Task prompt:
Only lines containing the word "Square" belong in the answer; copy each one from the records.

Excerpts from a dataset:

● ● ● ● ●

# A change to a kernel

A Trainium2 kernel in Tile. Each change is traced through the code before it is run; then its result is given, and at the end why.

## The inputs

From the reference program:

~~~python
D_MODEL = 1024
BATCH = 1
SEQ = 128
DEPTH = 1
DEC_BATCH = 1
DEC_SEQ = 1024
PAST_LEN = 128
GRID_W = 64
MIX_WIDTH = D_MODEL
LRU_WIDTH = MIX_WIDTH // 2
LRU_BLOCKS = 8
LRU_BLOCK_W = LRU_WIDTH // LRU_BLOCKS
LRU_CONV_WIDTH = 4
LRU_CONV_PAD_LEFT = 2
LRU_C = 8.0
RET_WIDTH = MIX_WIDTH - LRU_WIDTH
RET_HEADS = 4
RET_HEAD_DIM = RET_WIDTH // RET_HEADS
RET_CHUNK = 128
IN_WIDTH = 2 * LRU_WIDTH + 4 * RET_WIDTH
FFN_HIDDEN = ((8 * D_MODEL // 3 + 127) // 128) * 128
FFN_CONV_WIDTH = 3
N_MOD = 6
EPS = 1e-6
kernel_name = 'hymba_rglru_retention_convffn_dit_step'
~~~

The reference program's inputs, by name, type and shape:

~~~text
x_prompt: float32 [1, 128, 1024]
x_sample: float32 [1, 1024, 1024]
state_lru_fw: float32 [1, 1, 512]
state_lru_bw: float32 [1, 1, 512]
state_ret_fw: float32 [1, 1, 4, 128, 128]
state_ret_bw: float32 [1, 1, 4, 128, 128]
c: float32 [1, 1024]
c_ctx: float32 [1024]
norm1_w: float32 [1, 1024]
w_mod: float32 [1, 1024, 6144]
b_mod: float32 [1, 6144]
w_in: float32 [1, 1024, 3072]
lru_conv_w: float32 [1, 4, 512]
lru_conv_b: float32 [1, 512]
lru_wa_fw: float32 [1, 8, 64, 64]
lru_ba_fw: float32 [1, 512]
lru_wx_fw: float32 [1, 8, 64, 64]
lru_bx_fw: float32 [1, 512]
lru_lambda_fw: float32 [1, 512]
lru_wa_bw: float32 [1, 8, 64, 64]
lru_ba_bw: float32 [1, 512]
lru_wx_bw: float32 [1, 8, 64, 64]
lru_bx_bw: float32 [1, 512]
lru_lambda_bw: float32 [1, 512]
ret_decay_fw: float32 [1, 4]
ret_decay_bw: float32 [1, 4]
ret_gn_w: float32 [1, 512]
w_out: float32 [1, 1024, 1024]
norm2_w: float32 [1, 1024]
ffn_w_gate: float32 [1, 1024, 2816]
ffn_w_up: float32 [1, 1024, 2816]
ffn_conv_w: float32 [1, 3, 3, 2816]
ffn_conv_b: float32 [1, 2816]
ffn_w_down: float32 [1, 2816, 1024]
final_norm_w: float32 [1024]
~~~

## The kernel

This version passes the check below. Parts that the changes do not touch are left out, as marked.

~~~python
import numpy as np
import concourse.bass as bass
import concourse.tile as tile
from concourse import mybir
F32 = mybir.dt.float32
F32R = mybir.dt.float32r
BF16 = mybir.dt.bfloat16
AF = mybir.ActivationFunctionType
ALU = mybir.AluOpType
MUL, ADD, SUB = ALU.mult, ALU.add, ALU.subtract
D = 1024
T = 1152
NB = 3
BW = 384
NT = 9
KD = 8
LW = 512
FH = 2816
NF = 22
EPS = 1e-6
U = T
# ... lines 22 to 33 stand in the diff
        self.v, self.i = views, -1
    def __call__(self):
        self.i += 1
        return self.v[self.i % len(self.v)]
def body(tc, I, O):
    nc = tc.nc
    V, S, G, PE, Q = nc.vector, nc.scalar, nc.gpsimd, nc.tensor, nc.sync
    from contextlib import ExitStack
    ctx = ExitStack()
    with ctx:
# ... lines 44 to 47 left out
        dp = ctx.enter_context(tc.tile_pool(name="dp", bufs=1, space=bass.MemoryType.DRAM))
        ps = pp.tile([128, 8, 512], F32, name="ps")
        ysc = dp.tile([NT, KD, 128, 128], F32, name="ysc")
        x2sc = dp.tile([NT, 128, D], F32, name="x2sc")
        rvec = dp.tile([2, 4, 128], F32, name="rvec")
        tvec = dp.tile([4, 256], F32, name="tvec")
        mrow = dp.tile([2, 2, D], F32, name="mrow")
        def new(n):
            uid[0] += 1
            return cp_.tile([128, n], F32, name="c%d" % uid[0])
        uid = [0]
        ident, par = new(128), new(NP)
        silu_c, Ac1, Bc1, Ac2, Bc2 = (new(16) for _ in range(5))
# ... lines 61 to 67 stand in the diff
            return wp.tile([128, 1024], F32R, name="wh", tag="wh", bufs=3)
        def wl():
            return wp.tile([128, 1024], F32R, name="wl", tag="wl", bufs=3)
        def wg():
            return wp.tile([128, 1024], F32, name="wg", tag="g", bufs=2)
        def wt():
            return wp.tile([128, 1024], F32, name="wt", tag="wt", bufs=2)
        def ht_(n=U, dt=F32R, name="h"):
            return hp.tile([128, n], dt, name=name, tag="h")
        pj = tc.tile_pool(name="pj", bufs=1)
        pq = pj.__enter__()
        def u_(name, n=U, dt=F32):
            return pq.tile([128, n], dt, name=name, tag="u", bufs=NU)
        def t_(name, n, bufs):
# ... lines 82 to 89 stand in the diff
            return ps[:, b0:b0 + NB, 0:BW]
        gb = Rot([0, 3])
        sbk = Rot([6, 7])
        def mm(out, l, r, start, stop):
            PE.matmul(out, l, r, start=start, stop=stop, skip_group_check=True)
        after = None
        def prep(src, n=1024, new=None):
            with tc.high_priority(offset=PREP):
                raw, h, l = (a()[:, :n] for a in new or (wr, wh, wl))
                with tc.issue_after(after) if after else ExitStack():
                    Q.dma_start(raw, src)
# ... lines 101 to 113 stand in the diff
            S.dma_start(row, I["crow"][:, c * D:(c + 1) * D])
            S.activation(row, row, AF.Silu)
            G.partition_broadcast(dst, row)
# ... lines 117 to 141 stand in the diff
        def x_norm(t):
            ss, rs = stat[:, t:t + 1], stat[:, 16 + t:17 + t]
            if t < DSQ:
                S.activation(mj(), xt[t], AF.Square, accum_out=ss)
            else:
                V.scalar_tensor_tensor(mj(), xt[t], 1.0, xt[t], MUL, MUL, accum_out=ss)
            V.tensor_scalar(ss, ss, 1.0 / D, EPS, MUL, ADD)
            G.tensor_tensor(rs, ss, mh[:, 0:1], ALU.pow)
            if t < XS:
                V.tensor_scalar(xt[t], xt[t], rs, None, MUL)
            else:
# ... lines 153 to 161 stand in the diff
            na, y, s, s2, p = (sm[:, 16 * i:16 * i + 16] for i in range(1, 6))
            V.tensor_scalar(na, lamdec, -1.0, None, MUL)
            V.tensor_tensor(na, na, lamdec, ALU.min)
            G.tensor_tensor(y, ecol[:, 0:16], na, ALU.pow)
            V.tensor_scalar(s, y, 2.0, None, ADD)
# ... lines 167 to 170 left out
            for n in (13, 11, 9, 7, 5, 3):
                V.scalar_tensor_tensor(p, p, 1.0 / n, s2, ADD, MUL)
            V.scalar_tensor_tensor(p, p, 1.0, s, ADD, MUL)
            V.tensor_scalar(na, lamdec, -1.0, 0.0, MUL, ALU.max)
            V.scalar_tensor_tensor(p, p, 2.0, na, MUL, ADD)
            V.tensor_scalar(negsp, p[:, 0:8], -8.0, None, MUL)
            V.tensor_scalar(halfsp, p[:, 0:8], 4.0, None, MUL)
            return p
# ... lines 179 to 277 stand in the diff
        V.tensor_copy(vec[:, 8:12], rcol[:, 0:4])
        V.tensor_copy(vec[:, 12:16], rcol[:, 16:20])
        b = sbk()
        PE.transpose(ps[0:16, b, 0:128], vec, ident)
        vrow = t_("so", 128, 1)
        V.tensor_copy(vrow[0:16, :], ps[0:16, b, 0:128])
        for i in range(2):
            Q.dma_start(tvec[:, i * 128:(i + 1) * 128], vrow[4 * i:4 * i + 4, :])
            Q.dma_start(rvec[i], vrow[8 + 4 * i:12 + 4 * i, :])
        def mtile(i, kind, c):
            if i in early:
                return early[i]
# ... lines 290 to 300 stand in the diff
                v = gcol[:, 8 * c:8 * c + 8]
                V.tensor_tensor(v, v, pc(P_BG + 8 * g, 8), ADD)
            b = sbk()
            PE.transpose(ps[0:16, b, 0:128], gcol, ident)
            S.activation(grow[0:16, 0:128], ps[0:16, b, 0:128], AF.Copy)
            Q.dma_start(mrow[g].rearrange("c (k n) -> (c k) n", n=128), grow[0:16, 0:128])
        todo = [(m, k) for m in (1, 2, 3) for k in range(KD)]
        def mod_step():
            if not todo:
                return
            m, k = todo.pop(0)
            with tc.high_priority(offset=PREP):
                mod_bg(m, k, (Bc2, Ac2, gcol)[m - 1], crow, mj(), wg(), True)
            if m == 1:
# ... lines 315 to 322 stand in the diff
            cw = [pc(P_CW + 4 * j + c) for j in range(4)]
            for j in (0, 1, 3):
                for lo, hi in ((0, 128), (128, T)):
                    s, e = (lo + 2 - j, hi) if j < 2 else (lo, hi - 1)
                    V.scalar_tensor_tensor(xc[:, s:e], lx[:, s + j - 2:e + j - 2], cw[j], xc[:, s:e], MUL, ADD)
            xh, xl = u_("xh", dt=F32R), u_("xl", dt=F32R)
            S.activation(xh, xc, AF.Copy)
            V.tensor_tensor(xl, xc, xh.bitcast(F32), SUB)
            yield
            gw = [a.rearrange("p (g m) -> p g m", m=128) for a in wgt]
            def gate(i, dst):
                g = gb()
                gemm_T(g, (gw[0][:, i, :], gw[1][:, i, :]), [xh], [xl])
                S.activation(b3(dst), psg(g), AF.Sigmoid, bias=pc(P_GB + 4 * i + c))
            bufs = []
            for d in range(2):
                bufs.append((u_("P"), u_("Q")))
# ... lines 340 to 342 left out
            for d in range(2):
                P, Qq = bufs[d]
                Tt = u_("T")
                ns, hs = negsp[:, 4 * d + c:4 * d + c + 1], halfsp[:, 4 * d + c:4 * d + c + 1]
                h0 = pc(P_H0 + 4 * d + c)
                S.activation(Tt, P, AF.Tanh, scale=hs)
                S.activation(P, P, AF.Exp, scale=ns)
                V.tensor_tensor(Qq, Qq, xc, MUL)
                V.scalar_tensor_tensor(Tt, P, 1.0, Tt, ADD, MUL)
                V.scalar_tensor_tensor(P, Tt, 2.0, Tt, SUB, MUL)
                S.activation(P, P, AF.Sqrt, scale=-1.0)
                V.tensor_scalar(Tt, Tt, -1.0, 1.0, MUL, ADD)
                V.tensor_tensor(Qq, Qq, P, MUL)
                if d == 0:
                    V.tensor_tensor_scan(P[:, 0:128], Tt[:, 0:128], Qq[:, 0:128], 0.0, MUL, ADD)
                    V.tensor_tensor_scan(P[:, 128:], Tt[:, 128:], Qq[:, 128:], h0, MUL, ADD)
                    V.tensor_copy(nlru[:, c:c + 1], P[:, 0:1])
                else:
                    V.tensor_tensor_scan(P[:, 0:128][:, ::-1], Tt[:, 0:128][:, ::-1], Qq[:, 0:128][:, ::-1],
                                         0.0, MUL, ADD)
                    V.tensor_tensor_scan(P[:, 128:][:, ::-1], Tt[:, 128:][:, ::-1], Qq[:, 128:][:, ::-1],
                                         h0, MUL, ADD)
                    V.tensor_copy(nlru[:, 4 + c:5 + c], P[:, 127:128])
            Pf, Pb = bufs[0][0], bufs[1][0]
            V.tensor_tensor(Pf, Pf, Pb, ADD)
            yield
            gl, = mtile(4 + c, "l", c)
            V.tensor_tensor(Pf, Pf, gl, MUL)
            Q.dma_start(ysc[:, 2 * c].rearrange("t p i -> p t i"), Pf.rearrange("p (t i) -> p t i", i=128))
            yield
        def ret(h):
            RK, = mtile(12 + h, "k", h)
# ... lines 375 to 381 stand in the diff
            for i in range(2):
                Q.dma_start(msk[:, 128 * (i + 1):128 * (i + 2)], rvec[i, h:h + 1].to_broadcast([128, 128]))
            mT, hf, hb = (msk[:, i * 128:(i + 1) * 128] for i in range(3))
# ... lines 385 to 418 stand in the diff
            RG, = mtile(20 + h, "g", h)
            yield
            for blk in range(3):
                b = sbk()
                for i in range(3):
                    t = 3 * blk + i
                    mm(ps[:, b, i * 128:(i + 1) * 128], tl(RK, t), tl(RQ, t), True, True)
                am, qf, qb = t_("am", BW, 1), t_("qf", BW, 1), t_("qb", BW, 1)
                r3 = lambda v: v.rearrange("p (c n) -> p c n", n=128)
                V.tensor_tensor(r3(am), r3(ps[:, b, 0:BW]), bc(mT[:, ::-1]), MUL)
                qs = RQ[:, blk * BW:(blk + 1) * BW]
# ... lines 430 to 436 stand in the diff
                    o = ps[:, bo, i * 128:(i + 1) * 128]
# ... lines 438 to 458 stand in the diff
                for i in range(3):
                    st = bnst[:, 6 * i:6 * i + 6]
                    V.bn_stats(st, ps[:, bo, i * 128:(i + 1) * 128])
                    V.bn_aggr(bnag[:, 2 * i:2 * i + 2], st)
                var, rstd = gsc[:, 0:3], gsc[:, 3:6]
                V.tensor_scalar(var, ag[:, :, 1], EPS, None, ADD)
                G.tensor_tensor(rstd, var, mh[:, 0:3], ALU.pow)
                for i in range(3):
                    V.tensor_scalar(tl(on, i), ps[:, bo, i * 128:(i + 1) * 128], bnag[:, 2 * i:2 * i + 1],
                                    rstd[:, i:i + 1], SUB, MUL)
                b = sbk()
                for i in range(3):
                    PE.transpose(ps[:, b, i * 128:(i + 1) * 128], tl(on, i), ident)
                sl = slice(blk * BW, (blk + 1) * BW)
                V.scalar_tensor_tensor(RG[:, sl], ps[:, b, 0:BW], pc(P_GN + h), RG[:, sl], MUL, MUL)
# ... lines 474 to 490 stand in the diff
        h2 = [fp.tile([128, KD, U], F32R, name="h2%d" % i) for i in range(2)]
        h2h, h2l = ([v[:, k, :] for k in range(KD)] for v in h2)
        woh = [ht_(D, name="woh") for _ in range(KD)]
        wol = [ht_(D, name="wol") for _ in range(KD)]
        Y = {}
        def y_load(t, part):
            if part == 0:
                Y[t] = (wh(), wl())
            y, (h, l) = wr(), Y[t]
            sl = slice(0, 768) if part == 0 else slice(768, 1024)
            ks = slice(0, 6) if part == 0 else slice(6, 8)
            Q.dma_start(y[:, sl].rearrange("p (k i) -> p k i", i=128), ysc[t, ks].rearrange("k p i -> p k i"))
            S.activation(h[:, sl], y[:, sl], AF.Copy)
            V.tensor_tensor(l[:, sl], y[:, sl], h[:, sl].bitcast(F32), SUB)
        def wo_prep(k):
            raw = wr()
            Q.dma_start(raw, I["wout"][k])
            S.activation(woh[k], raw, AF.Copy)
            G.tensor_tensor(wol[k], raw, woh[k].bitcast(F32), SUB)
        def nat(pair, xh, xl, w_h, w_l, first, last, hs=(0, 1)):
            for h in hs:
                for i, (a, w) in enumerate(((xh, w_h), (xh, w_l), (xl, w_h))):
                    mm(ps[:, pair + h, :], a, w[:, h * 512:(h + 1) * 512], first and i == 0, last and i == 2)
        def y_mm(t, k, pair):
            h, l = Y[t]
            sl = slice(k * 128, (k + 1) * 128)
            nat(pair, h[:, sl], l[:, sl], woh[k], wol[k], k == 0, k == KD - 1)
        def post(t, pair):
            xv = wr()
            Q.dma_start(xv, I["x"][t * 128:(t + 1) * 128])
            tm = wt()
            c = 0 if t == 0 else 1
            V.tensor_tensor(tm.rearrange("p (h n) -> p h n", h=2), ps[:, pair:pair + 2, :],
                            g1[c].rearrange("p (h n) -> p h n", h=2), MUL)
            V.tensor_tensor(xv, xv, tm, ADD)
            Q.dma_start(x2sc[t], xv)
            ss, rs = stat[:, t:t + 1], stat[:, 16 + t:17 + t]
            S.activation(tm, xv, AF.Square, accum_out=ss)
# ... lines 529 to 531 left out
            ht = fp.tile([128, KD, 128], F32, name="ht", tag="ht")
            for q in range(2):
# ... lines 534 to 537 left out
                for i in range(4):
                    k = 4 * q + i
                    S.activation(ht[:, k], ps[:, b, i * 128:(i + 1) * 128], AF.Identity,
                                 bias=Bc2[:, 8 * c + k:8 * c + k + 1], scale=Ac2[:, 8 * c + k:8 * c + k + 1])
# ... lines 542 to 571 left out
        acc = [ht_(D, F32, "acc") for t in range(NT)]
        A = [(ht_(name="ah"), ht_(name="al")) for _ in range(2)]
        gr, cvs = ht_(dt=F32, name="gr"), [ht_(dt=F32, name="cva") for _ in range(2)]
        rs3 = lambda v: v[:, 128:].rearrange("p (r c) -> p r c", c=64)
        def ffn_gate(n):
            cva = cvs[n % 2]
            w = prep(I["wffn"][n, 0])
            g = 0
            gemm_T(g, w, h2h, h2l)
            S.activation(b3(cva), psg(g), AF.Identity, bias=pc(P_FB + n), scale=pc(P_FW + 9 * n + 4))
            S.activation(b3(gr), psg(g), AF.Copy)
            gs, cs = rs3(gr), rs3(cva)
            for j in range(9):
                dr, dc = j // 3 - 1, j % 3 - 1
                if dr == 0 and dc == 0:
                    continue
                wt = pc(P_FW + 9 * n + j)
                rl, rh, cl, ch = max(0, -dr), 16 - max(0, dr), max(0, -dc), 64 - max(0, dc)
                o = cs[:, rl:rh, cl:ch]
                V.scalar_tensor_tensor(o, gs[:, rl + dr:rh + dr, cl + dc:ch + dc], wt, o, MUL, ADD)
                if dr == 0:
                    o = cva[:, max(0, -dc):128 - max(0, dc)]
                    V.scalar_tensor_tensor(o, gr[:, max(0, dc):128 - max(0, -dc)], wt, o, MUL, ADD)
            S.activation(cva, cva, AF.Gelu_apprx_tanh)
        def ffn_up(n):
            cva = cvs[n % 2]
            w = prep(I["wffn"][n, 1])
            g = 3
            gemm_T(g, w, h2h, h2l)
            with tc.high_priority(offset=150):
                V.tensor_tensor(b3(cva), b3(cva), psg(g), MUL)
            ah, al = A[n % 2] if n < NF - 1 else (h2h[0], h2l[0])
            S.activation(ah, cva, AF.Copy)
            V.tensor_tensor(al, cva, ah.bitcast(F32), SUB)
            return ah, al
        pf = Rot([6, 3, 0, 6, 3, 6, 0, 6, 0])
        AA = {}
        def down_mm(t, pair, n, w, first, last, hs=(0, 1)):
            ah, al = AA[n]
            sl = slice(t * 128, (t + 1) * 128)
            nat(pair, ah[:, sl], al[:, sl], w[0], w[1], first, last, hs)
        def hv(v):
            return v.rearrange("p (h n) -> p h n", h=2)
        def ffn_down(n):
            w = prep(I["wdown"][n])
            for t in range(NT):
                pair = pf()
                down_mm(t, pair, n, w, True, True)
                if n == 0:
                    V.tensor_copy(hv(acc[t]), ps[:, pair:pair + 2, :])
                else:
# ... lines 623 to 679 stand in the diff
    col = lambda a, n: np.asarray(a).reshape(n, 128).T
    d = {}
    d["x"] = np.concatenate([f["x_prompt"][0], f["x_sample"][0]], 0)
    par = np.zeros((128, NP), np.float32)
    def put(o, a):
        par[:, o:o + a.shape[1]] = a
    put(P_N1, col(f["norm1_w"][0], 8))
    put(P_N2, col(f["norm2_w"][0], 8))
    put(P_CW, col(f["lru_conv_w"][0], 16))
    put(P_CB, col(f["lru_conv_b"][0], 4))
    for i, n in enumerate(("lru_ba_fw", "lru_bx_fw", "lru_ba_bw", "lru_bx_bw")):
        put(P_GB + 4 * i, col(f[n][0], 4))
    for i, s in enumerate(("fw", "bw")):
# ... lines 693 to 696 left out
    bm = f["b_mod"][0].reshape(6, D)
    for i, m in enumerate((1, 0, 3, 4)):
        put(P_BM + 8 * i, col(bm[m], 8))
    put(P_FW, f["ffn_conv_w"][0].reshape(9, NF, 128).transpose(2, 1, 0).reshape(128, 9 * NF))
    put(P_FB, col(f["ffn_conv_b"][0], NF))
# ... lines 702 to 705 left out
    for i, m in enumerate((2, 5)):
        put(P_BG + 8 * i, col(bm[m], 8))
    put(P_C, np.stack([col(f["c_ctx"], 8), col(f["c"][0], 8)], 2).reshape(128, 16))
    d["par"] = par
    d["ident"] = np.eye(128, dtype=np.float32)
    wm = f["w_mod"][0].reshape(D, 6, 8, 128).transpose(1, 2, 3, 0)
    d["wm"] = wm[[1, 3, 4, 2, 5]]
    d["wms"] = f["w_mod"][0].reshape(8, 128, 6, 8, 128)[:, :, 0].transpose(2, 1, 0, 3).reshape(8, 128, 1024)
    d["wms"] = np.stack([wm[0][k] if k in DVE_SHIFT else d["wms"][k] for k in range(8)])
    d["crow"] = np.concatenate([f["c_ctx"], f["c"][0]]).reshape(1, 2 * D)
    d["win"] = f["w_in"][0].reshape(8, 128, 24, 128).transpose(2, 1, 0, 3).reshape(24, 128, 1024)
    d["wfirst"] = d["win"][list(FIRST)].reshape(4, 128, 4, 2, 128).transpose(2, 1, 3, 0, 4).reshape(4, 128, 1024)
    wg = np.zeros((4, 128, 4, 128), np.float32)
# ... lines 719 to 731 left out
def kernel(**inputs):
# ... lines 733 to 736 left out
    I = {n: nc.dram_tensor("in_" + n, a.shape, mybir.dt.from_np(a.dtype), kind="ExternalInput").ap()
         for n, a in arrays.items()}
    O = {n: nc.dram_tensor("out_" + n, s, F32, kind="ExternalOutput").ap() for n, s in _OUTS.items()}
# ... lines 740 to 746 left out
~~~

● ● ● ● ●

Written reply:
                S.activation(mj(), xt[t], AF.Square, accum_out=ss)
            S.activation(tm, xv, AF.Square, accum_out=ss)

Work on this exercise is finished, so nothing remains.